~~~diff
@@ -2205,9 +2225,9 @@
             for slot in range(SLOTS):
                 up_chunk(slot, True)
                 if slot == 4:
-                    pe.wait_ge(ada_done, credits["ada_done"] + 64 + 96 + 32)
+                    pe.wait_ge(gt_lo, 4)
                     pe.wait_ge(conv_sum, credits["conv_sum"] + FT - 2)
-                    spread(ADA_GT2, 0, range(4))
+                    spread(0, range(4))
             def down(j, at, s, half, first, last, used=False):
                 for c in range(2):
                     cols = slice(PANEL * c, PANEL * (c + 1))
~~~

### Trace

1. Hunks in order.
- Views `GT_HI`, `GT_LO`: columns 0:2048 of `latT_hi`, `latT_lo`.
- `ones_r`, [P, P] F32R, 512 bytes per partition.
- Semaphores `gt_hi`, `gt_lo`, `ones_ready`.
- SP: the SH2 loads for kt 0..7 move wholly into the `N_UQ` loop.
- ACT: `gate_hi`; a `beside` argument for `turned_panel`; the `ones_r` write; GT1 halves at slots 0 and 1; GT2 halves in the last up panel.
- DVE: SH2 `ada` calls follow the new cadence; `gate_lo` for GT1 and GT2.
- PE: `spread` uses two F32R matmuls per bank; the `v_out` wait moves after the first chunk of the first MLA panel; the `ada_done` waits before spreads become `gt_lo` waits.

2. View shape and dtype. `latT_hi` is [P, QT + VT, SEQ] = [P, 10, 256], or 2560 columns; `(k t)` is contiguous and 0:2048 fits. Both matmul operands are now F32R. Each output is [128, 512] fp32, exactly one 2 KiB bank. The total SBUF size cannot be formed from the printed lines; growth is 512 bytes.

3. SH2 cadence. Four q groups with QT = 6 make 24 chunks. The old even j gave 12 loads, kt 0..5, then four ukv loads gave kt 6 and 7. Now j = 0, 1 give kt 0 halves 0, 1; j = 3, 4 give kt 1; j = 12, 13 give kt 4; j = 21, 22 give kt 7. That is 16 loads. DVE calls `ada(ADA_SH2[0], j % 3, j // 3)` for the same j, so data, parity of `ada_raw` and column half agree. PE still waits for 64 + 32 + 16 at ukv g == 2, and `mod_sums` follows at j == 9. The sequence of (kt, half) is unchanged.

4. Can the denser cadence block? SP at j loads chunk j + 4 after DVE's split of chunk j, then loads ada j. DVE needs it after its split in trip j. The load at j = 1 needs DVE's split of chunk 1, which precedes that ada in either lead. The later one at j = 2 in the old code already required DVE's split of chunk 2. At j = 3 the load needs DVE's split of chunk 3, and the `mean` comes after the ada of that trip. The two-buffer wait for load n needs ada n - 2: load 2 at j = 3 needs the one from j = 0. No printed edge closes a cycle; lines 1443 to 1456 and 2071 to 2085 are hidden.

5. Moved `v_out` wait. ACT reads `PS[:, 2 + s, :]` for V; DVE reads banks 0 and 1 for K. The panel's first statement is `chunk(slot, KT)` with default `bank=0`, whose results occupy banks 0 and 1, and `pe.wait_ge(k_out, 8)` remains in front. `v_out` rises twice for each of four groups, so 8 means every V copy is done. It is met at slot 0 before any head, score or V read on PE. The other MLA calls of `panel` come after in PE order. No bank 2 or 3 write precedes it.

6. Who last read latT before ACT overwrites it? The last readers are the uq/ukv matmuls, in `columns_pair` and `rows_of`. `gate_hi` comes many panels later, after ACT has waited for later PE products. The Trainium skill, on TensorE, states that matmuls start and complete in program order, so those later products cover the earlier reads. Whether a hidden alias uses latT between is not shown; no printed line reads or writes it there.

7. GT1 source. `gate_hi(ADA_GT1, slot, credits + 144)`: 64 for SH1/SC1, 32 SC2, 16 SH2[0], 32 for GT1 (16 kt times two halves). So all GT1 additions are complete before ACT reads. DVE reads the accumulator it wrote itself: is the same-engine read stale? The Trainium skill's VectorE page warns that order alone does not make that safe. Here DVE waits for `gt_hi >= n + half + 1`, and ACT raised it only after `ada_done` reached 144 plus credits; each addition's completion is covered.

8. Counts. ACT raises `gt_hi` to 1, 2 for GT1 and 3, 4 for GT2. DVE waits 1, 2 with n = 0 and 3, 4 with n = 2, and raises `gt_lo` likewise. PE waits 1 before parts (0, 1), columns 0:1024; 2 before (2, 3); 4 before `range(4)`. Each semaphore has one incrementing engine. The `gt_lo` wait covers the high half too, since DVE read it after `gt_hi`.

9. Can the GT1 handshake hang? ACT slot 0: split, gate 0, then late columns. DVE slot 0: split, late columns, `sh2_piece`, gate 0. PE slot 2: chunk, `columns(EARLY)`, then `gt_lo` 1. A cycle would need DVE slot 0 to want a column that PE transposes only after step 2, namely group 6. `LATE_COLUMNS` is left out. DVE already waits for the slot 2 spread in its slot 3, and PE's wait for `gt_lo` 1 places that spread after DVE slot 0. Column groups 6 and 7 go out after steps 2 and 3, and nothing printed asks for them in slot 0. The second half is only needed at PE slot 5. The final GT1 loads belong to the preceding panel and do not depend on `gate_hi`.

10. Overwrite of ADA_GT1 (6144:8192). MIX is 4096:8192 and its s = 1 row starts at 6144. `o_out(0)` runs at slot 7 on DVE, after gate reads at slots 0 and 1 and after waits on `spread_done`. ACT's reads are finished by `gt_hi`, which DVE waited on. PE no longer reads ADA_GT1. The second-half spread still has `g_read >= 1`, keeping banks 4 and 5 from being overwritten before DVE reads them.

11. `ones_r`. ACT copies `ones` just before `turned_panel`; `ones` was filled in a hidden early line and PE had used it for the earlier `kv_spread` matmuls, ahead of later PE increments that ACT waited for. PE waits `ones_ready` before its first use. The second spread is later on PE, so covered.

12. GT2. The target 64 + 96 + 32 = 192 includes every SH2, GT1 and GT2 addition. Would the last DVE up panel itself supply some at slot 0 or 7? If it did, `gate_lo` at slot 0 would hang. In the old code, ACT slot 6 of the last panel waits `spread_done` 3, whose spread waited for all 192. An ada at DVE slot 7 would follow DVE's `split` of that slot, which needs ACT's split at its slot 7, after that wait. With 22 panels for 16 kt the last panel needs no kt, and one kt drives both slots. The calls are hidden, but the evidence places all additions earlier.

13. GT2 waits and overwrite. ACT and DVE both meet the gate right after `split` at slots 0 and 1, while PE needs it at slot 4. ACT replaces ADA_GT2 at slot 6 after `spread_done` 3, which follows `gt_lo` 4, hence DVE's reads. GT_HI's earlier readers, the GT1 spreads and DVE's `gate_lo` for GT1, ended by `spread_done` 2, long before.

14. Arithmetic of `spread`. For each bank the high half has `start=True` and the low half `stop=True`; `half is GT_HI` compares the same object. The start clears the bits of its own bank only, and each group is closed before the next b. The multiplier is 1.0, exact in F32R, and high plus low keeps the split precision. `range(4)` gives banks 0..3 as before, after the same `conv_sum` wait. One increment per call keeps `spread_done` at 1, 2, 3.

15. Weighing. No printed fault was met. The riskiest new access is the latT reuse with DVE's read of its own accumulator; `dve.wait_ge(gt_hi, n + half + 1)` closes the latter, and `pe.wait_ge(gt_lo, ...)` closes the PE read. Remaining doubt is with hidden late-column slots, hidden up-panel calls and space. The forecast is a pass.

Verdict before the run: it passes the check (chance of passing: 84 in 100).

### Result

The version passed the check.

======

Could you reproduce, exactly, every line above from the line with "last up panel." to the line with "uses two F32R", and no other line? Both ends count.

### [Answer space]
- ACT: `gate_hi`; a `beside` argument for `turned_panel`; the `ones_r` write; GT1 halves at slots 0 and 1; GT2 halves in the last up panel.
- DVE: SH2 `ada` calls follow the new cadence; `gate_lo` for GT1 and GT2.
- PE: `spread` uses two F32R matmuls per bank; the `v_out` wait moves after the first chunk of the first MLA panel; the `ada_done` waits before spreads become `gt_lo` waits.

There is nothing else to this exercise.